_Try it:_ In the entries below, find every line with "qSPDynamicHW" and copy it.

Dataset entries

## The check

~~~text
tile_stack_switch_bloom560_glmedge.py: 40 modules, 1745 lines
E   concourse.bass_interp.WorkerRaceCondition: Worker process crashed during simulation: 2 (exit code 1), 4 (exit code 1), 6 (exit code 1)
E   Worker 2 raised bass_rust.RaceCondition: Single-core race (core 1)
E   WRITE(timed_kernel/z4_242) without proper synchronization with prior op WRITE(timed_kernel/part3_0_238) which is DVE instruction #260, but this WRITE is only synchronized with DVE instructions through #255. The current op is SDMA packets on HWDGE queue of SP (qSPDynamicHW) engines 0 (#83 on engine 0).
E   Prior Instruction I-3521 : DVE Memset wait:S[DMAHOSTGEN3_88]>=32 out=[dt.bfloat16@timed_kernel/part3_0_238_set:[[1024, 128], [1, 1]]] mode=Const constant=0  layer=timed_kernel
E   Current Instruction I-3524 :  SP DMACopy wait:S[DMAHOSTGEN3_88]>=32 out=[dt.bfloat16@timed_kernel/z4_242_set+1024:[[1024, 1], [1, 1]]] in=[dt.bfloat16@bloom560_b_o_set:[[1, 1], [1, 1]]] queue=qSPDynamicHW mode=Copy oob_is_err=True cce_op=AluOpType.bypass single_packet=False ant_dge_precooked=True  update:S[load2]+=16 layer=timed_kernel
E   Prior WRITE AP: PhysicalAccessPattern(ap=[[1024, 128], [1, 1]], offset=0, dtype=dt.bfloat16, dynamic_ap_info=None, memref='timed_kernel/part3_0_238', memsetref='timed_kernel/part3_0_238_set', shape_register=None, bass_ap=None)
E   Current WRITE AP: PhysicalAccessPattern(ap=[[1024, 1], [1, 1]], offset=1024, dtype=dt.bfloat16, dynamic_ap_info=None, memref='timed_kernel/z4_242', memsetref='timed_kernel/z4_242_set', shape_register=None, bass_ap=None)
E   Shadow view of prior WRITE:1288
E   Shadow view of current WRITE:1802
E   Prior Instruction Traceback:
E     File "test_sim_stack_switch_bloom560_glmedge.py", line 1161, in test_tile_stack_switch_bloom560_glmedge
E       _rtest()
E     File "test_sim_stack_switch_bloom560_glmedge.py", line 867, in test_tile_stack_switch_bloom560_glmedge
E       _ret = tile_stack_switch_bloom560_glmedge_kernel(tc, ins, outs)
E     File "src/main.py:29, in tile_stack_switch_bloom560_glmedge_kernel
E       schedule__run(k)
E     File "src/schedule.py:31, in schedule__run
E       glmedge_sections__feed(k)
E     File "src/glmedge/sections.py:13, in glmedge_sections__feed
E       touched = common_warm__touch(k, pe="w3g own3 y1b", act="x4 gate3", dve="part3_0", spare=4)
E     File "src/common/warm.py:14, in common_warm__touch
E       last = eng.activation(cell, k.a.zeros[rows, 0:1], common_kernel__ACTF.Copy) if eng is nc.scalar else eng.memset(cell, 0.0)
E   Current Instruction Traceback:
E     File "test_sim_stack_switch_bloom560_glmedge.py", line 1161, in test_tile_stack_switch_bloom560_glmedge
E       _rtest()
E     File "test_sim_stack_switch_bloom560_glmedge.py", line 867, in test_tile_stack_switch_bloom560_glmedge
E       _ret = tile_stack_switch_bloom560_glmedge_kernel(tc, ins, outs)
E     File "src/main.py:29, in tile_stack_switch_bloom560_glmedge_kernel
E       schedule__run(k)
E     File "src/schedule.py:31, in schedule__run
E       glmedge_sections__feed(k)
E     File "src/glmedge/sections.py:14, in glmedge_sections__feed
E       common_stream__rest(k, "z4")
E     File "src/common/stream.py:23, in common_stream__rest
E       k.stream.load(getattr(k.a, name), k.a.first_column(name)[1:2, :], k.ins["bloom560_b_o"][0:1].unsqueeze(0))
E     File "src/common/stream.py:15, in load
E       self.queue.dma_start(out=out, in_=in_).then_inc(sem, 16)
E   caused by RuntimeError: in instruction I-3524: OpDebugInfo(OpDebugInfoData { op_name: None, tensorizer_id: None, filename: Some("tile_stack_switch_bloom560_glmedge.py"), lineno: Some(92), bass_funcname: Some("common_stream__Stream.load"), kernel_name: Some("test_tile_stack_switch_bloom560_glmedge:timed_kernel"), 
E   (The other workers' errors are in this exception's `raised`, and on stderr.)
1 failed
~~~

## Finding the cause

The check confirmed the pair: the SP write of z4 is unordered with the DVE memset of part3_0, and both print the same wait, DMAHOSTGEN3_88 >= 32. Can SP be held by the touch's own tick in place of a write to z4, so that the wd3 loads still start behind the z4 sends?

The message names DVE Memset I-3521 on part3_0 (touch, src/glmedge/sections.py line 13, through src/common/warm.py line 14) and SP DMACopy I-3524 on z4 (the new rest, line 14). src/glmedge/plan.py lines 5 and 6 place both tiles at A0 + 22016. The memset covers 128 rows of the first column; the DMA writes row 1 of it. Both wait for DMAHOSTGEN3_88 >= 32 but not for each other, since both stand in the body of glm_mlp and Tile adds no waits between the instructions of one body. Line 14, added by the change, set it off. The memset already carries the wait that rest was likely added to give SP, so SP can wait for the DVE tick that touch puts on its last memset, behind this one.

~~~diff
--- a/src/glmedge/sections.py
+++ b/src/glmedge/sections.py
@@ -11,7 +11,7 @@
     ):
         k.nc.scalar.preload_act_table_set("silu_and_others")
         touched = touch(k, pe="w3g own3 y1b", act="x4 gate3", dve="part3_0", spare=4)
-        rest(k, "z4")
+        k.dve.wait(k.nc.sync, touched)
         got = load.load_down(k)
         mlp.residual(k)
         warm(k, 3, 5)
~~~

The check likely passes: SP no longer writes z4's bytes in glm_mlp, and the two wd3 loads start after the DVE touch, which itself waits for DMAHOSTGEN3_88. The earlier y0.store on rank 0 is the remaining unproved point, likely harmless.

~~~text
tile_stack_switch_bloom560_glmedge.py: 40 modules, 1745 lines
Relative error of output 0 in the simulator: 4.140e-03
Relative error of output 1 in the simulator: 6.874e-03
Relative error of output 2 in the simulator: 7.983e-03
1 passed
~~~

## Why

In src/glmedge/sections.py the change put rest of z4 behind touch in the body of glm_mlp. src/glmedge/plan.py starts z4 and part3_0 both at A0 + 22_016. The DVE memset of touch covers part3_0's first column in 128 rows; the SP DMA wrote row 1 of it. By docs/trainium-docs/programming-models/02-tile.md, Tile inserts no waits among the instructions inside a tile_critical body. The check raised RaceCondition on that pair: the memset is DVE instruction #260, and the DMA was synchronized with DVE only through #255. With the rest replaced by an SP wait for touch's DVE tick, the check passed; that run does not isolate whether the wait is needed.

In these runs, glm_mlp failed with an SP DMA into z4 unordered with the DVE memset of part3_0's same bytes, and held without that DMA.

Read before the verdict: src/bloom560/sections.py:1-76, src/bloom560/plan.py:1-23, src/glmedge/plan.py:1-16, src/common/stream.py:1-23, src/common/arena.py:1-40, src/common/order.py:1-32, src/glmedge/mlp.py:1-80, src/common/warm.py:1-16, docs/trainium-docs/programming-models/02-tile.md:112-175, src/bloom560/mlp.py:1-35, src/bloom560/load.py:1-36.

_Result of the task:_
E   WRITE(timed_kernel/z4_242) without proper synchronization with prior op WRITE(timed_kernel/part3_0_238) which is DVE instruction #260, but this WRITE is only synchronized with DVE instructions through #255. The current op is SDMA packets on HWDGE queue of SP (qSPDynamicHW) engines 0 (#83 on engine 0).
E   Current Instruction I-3524 :  SP DMACopy wait:S[DMAHOSTGEN3_88]>=32 out=[dt.bfloat16@timed_kernel/z4_242_set+1024:[[1024, 1], [1, 1]]] in=[dt.bfloat16@bloom560_b_o_set:[[1, 1], [1, 1]]] queue=qSPDynamicHW mode=Copy oob_is_err=True cce_op=AluOpType.bypass single_packet=False ant_dge_precooked=True  update:S[load2]+=16 layer=timed_kernel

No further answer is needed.